* [Task to complete]:
A verbatim transcript of the lines below, starting at the first and ending with the one that holds "### What does the change do?", is what should be produced.
=======
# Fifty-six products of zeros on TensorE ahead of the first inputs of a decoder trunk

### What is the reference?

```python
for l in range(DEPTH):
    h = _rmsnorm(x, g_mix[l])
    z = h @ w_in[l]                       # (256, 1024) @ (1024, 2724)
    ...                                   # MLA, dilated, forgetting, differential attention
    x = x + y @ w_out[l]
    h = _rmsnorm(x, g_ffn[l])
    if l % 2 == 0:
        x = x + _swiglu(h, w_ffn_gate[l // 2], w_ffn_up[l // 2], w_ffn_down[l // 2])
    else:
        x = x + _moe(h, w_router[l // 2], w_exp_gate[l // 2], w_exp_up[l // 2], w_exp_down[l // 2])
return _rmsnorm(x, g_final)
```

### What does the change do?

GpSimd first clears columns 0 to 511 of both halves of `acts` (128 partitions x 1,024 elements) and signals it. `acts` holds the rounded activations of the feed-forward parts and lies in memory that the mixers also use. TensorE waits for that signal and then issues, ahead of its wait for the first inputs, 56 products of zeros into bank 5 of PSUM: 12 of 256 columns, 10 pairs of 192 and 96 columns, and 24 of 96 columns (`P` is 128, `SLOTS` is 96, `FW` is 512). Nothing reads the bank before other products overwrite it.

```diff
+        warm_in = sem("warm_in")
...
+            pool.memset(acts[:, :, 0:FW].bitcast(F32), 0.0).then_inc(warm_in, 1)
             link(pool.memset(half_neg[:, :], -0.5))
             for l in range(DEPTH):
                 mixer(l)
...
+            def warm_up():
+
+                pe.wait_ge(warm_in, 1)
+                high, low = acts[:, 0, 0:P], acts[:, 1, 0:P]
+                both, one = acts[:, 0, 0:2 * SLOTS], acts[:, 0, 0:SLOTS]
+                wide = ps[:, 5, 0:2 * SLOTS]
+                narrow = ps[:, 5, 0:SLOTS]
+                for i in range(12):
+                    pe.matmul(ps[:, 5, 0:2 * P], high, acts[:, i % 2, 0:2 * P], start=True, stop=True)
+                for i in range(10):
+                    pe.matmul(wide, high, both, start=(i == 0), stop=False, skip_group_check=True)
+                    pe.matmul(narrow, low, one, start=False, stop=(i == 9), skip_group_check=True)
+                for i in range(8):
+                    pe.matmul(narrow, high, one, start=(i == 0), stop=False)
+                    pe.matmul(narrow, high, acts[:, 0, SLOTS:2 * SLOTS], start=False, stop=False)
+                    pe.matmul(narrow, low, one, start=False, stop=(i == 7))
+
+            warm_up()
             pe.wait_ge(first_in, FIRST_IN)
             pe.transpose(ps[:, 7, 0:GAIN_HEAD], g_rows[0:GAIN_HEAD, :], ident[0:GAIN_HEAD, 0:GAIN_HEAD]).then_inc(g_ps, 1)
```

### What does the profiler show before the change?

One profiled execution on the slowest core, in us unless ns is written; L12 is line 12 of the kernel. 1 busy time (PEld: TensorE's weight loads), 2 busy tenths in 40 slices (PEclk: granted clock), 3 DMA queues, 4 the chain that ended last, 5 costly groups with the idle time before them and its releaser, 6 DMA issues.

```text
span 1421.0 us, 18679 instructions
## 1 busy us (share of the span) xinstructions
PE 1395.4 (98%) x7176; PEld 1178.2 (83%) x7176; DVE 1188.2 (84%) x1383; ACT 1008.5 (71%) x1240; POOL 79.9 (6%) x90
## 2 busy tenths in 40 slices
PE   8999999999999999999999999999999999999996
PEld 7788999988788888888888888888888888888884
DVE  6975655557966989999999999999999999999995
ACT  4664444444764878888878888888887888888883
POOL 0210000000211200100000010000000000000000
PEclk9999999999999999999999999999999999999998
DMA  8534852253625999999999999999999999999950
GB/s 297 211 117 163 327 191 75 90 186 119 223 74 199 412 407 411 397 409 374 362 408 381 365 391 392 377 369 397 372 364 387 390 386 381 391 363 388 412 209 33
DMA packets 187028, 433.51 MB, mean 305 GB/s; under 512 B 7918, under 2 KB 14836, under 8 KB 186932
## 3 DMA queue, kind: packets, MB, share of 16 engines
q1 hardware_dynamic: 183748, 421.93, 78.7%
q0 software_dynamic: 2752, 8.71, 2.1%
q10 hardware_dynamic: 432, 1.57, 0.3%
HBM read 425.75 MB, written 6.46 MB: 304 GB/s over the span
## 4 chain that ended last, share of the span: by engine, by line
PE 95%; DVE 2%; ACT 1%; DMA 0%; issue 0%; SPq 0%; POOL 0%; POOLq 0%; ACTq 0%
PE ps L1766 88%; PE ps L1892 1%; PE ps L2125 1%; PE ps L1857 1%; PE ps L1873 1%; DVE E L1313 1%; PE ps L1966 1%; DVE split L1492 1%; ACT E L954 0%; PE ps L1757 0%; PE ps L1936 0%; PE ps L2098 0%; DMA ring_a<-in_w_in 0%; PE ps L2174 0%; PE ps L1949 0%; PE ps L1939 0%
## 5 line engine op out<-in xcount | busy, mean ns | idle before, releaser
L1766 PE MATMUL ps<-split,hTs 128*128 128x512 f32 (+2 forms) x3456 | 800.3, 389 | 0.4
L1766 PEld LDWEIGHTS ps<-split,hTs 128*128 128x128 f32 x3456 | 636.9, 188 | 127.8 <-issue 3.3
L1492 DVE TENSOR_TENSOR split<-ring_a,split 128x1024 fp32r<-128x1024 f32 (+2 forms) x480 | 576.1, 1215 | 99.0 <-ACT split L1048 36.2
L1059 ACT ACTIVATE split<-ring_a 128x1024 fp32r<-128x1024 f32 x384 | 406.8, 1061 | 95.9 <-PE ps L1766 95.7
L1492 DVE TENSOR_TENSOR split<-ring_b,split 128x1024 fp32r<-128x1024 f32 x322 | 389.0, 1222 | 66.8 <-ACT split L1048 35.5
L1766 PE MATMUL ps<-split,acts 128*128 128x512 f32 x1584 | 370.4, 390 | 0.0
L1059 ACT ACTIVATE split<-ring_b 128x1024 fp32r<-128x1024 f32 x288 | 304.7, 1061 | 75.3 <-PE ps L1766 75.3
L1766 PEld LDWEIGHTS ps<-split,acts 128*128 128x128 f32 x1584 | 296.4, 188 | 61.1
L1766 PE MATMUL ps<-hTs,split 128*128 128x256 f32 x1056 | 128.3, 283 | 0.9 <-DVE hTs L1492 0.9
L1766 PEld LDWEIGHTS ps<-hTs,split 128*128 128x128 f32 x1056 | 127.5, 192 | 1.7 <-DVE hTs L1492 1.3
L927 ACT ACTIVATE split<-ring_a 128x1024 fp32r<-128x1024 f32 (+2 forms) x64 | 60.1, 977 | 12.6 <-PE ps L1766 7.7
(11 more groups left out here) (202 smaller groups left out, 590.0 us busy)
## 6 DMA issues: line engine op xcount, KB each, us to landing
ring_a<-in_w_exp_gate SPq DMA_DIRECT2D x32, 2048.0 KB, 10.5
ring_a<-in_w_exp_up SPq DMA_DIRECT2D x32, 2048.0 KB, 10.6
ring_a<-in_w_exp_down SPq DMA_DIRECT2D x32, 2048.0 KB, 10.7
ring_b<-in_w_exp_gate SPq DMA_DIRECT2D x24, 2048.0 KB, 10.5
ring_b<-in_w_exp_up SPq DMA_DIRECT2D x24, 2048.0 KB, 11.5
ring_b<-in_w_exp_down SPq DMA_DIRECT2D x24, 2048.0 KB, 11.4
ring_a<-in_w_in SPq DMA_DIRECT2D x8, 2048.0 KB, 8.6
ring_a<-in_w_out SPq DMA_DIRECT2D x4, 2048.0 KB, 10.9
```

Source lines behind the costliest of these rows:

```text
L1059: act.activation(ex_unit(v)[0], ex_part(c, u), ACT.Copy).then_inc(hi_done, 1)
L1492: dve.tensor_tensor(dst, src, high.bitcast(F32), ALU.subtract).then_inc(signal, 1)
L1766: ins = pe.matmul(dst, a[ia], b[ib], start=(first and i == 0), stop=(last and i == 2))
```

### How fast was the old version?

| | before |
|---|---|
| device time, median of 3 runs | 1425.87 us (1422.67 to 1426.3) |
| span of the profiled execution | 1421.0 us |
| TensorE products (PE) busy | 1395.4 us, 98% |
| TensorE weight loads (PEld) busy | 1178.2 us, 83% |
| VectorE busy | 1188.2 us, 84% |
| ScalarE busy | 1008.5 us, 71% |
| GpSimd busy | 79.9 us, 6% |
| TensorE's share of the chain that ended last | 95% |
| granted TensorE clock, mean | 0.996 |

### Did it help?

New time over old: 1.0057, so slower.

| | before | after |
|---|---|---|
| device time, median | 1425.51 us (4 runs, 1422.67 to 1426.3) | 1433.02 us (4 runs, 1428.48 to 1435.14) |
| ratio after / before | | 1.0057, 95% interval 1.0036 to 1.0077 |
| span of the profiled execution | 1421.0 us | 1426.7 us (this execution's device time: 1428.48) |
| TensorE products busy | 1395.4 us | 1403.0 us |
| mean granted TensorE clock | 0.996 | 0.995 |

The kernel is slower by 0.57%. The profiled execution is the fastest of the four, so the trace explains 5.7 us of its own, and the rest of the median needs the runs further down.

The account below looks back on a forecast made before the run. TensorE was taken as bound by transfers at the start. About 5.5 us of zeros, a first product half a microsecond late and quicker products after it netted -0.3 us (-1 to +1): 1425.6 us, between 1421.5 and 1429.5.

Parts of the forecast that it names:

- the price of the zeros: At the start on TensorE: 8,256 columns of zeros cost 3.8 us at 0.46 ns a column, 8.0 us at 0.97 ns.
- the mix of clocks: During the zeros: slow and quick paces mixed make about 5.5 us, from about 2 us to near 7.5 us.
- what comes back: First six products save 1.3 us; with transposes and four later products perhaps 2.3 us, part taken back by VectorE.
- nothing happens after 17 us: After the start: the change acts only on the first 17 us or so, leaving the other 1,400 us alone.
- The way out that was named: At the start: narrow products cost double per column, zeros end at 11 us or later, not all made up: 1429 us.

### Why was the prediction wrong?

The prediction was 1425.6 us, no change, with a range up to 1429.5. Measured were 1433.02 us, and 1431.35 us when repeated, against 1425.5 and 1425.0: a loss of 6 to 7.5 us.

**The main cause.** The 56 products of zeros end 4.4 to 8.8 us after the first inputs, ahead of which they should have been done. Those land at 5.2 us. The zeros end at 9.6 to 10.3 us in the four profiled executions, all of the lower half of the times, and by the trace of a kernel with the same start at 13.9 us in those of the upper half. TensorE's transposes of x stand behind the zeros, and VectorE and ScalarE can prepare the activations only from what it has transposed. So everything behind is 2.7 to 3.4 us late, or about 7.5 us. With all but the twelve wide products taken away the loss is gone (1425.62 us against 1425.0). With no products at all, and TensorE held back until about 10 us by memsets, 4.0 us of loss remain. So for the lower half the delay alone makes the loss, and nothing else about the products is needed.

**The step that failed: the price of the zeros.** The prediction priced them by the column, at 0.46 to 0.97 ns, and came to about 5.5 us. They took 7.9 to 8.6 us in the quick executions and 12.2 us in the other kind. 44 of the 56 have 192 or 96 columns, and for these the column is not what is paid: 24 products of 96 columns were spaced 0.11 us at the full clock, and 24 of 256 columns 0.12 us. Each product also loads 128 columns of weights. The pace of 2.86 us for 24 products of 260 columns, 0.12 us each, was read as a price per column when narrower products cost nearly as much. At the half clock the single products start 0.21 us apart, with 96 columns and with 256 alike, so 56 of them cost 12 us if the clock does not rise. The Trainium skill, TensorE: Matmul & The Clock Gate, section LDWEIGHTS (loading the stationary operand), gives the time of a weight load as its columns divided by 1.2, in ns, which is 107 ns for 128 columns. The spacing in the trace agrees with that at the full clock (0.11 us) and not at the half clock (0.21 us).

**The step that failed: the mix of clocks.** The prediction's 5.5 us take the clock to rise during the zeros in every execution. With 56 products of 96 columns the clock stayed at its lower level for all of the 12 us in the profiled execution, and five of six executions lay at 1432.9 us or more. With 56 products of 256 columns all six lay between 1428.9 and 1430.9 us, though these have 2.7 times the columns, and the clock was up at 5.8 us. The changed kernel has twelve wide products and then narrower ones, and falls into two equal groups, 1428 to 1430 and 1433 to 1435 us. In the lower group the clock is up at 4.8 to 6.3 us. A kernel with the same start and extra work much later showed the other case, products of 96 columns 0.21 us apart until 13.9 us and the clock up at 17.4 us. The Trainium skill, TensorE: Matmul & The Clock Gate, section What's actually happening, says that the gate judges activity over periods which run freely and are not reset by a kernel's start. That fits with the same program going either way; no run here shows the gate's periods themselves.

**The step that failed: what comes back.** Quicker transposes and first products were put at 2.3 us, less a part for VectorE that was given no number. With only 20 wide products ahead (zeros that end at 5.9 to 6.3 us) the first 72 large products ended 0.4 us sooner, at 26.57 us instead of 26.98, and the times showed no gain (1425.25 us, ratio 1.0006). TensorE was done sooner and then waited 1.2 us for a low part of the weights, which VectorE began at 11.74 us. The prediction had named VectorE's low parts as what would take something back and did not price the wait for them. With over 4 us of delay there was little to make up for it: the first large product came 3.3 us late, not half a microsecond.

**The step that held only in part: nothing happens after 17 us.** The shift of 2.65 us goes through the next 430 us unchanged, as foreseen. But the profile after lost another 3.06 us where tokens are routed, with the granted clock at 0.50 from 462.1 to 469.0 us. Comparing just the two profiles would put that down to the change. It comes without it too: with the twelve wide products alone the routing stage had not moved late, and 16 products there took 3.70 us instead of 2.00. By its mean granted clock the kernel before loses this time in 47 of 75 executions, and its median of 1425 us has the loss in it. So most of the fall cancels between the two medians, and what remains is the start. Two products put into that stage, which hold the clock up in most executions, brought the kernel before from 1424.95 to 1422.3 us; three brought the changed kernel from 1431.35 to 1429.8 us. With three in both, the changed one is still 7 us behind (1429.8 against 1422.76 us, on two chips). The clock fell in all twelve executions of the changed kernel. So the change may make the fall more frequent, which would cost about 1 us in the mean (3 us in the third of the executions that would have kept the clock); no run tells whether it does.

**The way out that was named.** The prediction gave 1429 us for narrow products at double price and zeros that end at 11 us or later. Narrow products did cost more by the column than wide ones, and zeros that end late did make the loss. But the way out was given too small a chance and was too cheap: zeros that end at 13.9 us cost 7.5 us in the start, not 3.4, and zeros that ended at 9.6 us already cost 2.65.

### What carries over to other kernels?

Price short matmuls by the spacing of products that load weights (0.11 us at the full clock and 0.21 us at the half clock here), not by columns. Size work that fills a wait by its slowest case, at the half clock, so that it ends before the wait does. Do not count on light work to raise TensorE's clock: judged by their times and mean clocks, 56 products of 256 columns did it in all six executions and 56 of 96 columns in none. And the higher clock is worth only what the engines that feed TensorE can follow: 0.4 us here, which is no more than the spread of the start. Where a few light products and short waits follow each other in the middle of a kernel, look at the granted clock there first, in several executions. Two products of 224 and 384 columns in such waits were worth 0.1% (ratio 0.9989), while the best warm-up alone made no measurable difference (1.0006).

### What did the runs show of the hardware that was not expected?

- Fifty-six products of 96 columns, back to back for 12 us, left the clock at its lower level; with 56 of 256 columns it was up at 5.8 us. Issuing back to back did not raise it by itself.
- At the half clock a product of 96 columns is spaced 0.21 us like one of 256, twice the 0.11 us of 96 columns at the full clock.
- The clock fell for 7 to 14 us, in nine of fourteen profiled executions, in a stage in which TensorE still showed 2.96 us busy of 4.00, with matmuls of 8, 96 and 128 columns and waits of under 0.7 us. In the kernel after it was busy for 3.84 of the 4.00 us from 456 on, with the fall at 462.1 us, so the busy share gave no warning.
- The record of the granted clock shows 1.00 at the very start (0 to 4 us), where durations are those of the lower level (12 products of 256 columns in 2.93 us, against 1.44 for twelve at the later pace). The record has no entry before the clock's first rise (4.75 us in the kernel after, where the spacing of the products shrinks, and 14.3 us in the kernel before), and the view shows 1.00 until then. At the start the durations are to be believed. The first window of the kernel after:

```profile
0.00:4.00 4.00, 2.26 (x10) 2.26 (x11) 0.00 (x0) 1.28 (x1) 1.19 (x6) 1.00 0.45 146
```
=======
* [Answer section]:
# Fifty-six products of zeros on TensorE ahead of the first inputs of a decoder trunk

### What is the reference?

```python
for l in range(DEPTH):
    h = _rmsnorm(x, g_mix[l])
    z = h @ w_in[l]                       # (256, 1024) @ (1024, 2724)
    ...                                   # MLA, dilated, forgetting, differential attention
    x = x + y @ w_out[l]
    h = _rmsnorm(x, g_ffn[l])
    if l % 2 == 0:
        x = x + _swiglu(h, w_ffn_gate[l // 2], w_ffn_up[l // 2], w_ffn_down[l // 2])
    else:
        x = x + _moe(h, w_router[l // 2], w_exp_gate[l // 2], w_exp_up[l // 2], w_exp_down[l // 2])
return _rmsnorm(x, g_final)
```

### What does the change do?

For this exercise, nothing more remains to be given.